> _How to complete this task_: Using the records provided below, locate and copy each line that contains the word "units".

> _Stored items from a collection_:

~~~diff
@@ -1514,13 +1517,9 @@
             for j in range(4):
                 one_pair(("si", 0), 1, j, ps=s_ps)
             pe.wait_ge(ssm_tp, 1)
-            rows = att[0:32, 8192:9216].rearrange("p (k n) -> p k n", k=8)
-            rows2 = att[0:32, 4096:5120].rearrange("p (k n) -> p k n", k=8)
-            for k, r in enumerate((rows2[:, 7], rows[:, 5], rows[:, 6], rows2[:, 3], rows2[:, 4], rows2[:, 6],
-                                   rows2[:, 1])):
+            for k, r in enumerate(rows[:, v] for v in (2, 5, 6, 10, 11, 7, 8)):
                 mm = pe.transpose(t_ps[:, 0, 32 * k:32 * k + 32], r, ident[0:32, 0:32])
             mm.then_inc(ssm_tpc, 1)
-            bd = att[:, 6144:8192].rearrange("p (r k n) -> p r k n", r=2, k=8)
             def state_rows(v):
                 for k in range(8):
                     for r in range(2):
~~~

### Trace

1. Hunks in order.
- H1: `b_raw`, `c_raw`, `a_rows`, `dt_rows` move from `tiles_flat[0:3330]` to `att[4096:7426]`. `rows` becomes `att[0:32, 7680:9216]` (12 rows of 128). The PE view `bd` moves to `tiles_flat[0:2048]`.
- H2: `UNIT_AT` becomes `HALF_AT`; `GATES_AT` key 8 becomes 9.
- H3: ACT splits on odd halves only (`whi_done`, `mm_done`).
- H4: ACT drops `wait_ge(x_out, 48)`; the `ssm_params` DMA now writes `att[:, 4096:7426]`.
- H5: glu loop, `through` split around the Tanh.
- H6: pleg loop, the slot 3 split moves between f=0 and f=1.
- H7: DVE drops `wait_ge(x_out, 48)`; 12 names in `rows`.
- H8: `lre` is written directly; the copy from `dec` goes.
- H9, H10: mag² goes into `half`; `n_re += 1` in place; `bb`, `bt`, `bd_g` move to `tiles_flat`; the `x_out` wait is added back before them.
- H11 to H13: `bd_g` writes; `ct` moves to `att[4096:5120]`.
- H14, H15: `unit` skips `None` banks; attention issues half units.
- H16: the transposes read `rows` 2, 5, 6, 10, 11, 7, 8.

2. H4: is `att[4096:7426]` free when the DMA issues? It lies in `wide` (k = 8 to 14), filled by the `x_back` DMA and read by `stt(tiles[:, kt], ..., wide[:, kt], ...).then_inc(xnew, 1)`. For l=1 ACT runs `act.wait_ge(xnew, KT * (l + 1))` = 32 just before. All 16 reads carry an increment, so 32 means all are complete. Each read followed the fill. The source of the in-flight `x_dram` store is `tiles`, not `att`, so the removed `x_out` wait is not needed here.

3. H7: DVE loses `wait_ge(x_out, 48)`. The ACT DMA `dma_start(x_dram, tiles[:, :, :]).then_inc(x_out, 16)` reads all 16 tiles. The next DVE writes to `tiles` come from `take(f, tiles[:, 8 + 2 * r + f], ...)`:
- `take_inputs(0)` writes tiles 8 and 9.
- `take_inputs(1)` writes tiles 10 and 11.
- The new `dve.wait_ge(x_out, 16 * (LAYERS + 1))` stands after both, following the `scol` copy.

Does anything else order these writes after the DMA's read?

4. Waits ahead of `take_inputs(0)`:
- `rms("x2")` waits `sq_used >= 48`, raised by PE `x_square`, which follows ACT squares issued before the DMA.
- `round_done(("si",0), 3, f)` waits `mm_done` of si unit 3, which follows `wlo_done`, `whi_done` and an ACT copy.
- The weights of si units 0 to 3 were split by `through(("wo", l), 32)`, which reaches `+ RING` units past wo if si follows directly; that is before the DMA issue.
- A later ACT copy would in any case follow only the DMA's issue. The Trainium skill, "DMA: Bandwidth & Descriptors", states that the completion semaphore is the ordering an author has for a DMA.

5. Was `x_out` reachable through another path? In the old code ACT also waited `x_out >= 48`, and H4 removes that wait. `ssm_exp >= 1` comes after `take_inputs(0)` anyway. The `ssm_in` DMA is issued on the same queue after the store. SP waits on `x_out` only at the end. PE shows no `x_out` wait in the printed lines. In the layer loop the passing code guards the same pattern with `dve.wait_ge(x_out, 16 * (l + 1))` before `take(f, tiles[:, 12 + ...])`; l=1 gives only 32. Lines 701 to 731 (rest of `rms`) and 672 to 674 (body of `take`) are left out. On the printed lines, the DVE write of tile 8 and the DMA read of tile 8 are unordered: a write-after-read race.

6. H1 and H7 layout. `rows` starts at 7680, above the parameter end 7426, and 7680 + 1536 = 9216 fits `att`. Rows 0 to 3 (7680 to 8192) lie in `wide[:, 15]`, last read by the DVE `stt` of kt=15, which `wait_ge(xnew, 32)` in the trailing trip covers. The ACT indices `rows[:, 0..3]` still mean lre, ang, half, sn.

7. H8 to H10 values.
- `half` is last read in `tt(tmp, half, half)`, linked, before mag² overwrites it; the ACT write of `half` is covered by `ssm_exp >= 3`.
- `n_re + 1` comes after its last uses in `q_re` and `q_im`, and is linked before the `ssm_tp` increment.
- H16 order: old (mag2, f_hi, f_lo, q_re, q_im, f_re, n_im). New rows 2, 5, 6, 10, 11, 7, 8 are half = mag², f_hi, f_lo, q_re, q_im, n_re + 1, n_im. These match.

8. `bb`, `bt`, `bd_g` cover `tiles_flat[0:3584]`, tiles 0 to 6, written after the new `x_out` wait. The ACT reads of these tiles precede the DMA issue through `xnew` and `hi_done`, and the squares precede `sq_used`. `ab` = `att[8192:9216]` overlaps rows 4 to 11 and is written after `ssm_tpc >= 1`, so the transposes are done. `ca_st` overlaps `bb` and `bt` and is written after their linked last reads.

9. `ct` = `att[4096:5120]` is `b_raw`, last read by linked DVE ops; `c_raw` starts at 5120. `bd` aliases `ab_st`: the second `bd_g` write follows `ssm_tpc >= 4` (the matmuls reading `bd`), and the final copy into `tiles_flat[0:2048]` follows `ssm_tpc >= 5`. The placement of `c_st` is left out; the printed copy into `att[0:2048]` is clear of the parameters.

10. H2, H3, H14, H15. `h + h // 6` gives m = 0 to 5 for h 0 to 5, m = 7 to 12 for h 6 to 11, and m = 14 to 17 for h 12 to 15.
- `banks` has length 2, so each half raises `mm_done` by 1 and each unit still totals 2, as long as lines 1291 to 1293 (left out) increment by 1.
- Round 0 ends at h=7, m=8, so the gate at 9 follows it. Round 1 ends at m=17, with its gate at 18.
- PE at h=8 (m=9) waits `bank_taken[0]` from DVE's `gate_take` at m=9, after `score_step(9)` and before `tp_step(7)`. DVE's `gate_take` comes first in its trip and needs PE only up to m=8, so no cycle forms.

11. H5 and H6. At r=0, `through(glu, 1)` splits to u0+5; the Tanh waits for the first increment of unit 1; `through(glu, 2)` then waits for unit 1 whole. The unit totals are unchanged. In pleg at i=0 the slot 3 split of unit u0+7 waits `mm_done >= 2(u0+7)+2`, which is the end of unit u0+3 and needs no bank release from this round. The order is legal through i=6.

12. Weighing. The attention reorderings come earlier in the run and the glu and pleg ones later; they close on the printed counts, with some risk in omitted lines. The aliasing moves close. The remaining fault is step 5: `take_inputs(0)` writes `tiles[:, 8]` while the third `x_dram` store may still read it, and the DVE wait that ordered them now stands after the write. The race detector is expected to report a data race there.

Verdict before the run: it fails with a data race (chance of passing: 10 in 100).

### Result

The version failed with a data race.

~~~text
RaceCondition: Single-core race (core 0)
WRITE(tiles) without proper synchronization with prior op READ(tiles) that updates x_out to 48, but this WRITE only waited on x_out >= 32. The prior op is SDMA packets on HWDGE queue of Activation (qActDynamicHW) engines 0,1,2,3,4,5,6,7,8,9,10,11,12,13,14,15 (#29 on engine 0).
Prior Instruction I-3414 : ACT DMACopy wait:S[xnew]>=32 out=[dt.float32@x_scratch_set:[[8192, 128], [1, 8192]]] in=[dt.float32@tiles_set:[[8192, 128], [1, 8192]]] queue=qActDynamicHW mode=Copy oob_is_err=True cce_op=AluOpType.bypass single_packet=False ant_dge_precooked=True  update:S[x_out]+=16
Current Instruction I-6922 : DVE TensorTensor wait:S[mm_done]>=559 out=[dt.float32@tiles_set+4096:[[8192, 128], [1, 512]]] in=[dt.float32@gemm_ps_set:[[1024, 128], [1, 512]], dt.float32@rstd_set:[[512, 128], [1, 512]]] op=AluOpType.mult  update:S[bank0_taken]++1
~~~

> _Written solution_:
- H14, H15: `unit` skips `None` banks; attention issues half units.
- The weights of si units 0 to 3 were split by `through(("wo", l), 32)`, which reaches `+ RING` units past wo if si follows directly; that is before the DMA issue.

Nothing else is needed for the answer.